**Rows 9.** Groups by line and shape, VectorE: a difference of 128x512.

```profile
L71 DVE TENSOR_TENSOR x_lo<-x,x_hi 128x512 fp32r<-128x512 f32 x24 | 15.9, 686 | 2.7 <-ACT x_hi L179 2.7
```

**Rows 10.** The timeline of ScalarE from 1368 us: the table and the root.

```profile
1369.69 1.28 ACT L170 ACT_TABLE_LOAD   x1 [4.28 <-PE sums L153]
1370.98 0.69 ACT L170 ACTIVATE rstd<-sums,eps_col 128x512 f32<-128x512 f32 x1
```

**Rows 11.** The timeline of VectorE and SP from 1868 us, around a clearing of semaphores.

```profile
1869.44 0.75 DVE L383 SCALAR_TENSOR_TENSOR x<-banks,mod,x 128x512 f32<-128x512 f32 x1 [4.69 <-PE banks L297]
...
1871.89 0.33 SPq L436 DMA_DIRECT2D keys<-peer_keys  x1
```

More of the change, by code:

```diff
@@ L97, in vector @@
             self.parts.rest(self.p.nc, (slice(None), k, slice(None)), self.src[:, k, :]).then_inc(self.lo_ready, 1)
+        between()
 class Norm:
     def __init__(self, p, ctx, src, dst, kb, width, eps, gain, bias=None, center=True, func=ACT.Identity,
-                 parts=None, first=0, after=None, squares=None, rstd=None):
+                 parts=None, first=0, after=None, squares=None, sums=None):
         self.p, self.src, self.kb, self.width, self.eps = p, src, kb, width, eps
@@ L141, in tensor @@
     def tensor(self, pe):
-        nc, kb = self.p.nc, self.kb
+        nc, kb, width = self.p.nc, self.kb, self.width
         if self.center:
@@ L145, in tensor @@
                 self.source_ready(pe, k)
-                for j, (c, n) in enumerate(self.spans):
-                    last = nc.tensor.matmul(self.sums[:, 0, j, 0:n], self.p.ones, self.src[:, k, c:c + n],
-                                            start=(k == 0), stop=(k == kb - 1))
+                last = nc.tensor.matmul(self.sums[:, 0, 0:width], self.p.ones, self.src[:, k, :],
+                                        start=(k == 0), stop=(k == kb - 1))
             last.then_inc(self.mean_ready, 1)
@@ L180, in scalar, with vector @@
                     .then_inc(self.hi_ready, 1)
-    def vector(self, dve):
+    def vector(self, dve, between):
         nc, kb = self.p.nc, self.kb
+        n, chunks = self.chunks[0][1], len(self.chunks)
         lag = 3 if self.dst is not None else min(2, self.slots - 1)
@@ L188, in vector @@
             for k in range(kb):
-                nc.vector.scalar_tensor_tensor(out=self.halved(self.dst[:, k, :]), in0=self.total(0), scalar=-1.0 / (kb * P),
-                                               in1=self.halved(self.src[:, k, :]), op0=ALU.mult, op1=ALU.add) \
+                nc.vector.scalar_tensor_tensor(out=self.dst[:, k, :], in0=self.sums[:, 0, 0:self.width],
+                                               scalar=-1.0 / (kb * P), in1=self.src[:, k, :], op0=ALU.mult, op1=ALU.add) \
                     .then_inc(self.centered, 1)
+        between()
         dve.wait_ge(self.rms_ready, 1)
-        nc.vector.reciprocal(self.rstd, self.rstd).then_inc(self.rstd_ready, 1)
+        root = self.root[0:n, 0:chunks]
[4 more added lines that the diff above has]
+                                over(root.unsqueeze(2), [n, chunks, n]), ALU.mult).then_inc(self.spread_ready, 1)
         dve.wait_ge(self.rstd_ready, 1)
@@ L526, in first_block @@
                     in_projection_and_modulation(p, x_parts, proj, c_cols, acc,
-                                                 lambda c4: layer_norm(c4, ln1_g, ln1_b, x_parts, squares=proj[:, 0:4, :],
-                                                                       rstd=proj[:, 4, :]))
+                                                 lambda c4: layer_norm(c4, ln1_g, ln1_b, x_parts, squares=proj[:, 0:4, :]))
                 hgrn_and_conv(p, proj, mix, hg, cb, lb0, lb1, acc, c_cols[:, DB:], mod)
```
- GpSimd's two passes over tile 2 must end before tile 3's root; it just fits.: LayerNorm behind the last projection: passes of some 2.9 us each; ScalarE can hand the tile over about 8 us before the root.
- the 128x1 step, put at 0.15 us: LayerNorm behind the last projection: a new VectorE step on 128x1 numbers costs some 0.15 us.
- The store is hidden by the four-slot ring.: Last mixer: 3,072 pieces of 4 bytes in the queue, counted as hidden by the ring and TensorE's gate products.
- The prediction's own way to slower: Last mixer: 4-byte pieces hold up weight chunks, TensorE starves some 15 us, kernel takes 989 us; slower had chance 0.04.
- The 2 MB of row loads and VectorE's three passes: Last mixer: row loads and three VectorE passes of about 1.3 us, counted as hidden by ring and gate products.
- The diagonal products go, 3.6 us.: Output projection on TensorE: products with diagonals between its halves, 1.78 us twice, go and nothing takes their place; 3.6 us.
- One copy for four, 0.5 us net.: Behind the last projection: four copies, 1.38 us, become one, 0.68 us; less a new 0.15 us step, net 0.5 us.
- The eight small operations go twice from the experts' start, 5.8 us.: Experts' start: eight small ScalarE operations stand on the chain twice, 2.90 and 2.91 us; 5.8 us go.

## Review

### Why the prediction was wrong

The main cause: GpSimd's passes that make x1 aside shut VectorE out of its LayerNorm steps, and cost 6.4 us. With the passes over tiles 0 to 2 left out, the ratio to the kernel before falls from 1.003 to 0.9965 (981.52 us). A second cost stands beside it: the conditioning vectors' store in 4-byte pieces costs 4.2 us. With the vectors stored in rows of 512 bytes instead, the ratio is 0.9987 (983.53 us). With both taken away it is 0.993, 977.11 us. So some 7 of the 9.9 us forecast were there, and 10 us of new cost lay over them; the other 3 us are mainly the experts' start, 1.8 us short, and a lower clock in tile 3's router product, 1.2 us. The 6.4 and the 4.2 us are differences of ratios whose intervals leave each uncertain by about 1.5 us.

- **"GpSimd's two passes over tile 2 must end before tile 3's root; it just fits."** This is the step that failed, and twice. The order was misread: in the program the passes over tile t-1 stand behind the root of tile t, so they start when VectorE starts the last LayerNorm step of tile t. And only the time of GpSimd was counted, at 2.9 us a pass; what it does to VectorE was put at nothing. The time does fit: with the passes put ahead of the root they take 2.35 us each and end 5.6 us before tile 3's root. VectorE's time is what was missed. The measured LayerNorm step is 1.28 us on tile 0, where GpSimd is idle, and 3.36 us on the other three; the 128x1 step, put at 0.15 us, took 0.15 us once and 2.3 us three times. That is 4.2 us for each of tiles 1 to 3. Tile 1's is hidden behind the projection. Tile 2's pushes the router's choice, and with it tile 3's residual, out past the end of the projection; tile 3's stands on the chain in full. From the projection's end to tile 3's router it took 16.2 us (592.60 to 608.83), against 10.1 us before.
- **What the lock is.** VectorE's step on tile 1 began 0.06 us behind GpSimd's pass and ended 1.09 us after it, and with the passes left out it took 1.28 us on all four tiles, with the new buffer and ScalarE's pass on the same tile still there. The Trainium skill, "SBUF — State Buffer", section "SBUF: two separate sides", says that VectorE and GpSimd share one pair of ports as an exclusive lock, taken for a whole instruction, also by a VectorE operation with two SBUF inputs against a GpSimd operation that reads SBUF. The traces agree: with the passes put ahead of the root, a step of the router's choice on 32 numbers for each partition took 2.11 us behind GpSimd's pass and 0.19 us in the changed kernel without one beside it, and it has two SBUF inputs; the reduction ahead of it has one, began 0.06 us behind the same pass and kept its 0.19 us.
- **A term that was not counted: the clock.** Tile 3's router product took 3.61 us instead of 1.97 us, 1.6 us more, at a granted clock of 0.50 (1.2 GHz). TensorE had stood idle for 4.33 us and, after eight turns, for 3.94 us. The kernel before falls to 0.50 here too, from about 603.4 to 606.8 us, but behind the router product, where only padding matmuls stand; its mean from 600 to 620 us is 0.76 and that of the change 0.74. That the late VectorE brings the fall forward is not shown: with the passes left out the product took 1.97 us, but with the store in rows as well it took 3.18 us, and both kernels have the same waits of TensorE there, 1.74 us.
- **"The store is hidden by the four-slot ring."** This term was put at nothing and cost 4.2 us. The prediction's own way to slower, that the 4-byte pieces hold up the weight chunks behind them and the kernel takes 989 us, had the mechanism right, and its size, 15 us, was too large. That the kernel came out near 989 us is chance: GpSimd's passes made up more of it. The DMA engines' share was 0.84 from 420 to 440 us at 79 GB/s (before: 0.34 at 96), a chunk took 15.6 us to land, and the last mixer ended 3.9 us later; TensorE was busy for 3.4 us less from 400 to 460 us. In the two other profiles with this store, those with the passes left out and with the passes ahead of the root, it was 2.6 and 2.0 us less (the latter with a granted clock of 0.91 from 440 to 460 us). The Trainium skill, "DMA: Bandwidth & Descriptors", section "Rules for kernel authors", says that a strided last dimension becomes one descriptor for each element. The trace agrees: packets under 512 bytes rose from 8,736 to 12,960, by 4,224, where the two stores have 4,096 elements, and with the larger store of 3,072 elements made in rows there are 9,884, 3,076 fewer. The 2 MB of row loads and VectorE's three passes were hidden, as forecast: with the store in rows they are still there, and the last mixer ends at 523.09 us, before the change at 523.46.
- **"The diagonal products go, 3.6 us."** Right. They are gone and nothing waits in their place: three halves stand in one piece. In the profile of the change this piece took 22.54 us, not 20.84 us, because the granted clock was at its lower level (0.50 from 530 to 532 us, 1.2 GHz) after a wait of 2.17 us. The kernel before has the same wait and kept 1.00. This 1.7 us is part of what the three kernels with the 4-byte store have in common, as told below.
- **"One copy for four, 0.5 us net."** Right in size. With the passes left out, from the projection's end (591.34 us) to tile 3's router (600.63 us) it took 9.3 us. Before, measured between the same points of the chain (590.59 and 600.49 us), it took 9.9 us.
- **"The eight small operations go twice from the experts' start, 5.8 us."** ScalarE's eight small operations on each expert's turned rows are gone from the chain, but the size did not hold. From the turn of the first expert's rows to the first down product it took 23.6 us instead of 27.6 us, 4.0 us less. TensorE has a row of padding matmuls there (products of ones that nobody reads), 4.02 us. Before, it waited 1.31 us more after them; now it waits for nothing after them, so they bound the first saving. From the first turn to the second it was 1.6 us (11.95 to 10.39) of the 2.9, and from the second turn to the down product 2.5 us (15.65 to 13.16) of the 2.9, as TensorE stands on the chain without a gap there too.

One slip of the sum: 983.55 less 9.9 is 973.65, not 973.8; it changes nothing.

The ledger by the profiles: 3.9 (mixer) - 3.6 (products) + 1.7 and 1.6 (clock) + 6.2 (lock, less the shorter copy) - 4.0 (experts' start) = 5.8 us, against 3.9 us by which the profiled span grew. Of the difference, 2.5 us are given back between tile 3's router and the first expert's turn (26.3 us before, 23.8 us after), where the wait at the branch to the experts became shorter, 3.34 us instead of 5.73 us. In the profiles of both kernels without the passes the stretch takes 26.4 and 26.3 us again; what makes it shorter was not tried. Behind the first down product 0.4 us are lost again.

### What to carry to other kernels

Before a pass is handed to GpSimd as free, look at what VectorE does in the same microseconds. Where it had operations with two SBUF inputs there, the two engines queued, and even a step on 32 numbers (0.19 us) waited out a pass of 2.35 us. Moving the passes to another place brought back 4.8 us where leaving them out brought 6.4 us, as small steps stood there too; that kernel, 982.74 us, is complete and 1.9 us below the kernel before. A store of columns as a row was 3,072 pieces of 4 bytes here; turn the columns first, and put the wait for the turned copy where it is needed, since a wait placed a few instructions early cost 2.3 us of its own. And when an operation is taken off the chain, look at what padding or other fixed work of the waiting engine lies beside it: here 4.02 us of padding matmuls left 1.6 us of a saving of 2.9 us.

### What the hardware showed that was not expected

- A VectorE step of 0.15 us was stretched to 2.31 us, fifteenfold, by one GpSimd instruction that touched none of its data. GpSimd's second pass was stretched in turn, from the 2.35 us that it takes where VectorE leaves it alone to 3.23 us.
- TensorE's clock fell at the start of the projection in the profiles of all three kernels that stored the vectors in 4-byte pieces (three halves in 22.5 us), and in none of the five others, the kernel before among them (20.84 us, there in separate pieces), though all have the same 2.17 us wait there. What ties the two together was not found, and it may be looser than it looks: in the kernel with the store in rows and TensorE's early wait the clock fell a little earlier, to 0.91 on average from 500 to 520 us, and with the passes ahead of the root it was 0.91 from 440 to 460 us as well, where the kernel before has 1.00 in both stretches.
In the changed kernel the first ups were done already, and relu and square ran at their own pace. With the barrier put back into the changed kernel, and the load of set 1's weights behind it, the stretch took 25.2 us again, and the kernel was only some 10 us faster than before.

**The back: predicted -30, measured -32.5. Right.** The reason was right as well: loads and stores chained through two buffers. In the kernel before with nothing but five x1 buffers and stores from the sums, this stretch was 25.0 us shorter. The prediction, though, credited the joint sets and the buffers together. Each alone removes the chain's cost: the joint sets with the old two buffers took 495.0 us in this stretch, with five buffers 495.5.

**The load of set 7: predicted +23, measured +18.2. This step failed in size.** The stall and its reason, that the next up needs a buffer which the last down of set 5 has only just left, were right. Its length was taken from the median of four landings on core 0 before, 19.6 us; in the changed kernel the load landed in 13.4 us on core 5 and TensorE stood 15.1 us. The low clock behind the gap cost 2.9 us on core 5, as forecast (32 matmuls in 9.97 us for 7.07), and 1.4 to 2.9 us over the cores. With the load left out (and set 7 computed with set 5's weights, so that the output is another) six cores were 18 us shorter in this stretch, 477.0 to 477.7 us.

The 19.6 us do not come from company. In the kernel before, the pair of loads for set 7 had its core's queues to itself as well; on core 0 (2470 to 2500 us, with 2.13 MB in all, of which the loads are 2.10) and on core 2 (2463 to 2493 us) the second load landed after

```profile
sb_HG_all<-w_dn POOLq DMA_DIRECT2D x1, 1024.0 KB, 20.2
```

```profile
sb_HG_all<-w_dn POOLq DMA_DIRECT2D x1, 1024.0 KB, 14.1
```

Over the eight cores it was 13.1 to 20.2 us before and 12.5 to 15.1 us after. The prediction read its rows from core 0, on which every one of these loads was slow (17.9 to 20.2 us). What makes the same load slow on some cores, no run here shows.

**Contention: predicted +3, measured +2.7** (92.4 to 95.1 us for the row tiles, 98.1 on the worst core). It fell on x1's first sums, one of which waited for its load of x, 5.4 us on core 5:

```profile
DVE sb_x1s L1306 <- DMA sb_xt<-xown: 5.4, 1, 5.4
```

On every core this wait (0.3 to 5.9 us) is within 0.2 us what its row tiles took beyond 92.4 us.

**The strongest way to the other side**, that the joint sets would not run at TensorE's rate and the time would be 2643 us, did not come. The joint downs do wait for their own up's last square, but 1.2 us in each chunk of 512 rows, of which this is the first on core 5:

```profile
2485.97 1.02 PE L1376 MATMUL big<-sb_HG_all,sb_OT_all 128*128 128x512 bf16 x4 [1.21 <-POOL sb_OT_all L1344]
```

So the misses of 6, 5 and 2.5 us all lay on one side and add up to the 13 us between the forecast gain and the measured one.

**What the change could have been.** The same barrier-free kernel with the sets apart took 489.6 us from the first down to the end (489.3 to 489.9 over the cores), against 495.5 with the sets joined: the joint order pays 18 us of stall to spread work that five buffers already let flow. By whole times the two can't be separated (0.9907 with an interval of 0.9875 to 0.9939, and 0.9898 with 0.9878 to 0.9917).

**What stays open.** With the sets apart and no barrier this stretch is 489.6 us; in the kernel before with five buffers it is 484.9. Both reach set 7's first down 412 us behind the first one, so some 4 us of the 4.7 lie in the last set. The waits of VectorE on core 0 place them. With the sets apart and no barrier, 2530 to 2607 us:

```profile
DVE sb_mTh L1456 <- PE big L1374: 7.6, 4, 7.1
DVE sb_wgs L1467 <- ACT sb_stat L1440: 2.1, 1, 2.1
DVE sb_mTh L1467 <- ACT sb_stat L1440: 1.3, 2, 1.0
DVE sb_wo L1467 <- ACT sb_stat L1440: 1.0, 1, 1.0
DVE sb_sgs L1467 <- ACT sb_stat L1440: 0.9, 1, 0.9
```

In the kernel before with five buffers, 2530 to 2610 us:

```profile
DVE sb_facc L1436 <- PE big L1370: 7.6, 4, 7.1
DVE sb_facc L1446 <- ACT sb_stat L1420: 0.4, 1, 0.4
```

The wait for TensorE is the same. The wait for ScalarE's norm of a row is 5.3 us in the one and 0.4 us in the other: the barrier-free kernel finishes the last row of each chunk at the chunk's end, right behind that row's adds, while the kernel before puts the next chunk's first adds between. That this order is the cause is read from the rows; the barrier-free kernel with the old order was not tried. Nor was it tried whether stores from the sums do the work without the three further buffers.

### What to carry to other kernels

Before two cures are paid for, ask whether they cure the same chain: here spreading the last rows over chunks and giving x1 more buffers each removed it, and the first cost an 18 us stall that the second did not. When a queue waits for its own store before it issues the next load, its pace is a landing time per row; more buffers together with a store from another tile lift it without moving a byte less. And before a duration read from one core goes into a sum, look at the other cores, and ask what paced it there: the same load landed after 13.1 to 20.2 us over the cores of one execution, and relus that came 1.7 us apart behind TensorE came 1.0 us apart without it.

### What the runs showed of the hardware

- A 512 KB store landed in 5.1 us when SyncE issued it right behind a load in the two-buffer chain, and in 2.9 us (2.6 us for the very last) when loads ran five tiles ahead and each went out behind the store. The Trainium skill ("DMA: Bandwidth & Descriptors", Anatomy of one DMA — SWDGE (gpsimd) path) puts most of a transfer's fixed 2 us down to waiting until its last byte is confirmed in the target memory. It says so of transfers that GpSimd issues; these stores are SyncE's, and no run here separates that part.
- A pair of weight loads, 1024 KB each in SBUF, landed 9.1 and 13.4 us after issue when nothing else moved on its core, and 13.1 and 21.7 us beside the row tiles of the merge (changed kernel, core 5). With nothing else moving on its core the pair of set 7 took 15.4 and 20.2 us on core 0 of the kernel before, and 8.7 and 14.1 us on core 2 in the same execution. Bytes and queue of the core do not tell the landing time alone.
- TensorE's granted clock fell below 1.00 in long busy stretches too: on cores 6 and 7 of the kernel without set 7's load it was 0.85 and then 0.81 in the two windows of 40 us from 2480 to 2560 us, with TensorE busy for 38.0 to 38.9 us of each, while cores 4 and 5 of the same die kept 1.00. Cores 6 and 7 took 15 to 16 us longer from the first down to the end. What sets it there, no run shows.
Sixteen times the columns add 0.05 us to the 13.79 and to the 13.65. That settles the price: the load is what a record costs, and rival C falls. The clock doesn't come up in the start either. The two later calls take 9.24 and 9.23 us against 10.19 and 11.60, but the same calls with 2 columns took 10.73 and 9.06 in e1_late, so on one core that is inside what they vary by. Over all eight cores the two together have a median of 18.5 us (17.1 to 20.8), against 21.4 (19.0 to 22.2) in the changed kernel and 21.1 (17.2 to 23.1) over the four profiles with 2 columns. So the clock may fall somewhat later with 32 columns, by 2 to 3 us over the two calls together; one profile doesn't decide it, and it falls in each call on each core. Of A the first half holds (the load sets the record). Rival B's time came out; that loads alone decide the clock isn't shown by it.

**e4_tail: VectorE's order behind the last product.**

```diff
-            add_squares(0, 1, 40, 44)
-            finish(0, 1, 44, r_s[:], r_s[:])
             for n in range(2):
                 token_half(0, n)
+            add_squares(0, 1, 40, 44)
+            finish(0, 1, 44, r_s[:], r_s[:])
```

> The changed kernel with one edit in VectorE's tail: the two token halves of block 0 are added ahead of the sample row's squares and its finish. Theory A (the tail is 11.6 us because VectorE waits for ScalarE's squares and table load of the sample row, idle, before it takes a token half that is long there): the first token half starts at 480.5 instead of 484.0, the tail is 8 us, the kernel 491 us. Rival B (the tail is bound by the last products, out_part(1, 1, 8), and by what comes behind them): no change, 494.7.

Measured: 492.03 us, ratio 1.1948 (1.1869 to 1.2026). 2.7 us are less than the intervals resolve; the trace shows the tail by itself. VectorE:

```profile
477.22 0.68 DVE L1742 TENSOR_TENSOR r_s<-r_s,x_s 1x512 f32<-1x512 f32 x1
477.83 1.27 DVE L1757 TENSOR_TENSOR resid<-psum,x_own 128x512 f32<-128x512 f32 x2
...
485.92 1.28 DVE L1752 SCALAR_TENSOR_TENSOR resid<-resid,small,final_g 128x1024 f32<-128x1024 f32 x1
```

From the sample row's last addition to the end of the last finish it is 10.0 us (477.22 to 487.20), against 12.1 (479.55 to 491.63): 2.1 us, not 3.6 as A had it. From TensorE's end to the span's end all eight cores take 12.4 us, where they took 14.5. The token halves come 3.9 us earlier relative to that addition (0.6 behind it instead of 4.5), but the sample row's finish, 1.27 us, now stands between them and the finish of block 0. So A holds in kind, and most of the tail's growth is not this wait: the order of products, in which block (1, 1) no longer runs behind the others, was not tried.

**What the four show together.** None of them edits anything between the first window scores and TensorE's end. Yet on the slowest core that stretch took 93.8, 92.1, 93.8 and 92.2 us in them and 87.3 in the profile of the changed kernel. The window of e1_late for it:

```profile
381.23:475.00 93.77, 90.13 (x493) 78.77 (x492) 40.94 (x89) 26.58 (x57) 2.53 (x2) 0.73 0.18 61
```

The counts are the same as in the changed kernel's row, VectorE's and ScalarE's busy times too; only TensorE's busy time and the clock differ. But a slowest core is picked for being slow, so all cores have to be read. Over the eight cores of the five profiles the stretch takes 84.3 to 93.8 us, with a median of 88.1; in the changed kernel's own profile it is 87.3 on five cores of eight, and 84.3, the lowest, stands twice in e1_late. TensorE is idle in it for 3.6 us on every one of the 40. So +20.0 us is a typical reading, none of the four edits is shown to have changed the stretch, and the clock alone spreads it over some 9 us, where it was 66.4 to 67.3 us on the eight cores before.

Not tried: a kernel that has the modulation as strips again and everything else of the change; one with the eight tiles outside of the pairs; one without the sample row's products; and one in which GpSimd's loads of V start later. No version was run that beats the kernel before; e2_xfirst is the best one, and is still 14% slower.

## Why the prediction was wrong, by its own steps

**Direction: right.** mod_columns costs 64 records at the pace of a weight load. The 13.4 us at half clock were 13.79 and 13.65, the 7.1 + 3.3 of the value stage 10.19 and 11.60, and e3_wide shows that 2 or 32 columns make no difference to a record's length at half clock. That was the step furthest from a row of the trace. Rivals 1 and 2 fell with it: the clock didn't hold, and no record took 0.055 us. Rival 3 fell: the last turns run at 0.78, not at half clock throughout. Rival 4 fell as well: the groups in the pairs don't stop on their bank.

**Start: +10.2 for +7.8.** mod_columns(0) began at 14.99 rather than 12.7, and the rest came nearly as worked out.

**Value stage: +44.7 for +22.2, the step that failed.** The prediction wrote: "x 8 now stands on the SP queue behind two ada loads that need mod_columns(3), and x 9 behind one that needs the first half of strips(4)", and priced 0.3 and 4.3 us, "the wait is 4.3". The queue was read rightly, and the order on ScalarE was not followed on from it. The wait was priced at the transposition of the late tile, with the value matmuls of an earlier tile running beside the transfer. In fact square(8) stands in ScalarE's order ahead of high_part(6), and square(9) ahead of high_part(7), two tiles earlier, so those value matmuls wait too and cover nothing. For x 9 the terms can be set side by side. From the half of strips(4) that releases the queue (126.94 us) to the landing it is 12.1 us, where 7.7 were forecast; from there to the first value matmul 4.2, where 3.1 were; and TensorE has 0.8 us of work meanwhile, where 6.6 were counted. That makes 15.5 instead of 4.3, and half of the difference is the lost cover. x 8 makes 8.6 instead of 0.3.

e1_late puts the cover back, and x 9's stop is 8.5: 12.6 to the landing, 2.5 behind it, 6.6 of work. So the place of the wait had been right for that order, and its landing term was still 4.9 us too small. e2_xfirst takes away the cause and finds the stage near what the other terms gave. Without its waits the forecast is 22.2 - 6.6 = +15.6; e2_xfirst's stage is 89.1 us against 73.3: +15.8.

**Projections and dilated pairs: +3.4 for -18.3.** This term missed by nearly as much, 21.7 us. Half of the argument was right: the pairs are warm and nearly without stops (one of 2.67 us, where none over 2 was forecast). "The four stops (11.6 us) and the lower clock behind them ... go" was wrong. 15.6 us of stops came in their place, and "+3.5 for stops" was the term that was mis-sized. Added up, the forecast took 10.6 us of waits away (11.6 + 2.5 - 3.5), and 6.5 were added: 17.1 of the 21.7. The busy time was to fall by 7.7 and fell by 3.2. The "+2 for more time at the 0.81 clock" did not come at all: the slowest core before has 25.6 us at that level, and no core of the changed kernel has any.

·····

### EXERCISE
Send back exactly the lines of the listing above starting at the one with "as worked out." and ending at the one with "e1_late puts the", inclusive, and no others.

### RESPONSE TO THIS TASK
**Start: +10.2 for +7.8.** mod_columns(0) began at 14.99 rather than 12.7, and the rest came nearly as worked out.

**Value stage: +44.7 for +22.2, the step that failed.** The prediction wrote: "x 8 now stands on the SP queue behind two ada loads that need mod_columns(3), and x 9 behind one that needs the first half of strips(4)", and priced 0.3 and 4.3 us, "the wait is 4.3". The queue was read rightly, and the order on ScalarE was not followed on from it. The wait was priced at the transposition of the late tile, with the value matmuls of an earlier tile running beside the transfer. In fact square(8) stands in ScalarE's order ahead of high_part(6), and square(9) ahead of high_part(7), two tiles earlier, so those value matmuls wait too and cover nothing. For x 9 the terms can be set side by side. From the half of strips(4) that releases the queue (126.94 us) to the landing it is 12.1 us, where 7.7 were forecast; from there to the first value matmul 4.2, where 3.1 were; and TensorE has 0.8 us of work meanwhile, where 6.6 were counted. That makes 15.5 instead of 4.3, and half of the difference is the lost cover. x 8 makes 8.6 instead of 0.3.

e1_late puts the cover back, and x 9's stop is 8.5: 12.6 to the landing, 2.5 behind it, 6.6 of work. So the place of the wait had been right for that order, and its landing term was still 4.9 us too small. e2_xfirst takes away the cause and finds the stage near what the other terms gave. Without its waits the forecast is 22.2 - 6.6 = +15.6; e2_xfirst's stage is 89.1 us against 73.3: +15.8.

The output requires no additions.